**INSTRUCTIONS FOR THE TASK:**
The answer must be a single number: how many lines in the entries hold the string "weights".

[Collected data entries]
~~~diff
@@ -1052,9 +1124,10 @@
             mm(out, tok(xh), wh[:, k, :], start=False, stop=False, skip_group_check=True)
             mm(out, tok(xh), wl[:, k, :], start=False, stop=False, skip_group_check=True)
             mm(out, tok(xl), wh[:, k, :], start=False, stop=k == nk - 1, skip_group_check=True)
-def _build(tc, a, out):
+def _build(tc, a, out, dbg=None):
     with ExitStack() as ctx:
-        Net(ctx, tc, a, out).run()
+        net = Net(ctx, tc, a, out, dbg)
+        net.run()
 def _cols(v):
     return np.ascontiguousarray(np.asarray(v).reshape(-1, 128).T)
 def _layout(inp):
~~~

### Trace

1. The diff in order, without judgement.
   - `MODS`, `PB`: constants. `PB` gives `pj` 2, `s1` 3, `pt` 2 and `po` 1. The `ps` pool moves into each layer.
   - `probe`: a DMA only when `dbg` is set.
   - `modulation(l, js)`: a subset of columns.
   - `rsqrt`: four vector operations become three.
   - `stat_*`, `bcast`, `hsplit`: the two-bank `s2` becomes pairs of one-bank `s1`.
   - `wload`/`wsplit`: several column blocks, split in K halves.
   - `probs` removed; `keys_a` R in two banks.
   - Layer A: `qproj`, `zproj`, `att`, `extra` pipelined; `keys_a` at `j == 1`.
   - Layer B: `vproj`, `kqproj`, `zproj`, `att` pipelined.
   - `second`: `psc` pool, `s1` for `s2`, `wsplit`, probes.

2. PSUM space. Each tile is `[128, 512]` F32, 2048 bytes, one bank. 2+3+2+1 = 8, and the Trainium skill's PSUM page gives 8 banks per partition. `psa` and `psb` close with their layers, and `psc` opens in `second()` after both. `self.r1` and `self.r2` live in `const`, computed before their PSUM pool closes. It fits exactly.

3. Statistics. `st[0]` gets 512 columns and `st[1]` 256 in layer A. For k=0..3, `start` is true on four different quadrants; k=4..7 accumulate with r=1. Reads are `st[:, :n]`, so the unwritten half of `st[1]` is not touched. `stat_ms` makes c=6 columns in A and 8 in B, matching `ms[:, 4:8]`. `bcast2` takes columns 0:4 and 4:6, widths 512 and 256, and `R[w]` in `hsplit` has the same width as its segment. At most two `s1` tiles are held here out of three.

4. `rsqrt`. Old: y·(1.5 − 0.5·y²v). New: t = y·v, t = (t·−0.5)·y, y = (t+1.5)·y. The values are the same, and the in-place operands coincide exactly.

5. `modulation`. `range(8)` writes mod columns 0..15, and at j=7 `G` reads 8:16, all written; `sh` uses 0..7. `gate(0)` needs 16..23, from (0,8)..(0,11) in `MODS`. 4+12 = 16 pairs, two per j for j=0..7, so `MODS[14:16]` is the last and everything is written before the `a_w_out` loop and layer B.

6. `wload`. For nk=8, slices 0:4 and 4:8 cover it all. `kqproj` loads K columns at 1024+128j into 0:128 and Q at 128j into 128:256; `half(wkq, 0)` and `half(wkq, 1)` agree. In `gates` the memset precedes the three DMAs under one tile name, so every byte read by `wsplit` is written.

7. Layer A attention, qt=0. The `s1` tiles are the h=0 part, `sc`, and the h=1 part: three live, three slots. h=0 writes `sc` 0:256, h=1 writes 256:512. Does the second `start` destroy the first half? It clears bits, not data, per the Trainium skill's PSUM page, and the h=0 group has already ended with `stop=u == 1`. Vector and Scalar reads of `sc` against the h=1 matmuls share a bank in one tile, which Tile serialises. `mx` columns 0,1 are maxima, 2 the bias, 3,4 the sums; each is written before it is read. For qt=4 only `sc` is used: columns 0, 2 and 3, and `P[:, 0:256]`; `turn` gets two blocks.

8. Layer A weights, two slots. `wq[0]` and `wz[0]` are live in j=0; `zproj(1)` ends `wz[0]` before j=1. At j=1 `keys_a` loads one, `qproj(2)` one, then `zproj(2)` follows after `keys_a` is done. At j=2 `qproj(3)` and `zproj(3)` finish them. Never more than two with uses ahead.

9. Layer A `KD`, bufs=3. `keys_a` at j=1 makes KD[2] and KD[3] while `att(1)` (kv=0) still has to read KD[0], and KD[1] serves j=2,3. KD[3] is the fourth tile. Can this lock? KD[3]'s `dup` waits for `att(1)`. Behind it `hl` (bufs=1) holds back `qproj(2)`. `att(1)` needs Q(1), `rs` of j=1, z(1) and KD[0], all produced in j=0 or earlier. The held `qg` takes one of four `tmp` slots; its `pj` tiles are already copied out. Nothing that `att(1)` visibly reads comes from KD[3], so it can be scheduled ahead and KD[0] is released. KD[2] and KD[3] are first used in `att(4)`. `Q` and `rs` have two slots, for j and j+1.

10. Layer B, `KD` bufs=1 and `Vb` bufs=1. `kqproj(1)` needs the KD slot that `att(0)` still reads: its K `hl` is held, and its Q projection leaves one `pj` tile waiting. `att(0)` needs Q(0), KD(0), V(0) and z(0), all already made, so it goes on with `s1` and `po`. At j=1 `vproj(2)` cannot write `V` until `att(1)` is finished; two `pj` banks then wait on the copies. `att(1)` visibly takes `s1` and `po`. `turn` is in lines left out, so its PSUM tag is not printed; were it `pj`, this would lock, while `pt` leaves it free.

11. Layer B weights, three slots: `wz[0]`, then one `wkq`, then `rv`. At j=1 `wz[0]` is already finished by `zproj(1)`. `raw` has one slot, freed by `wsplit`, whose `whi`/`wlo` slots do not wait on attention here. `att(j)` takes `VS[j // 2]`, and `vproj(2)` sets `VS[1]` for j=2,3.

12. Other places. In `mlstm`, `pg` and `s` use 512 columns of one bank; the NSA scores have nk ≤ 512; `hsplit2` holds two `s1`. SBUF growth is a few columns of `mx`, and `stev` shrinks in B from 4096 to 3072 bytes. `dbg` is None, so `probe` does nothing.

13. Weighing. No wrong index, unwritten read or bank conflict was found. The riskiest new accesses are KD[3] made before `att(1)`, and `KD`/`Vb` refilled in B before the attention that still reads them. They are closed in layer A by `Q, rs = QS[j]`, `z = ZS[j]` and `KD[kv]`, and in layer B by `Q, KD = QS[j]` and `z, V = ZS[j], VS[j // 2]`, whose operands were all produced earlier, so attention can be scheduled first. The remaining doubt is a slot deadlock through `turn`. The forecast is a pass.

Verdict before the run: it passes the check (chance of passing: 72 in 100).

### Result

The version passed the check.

**TASK RESULT:**
2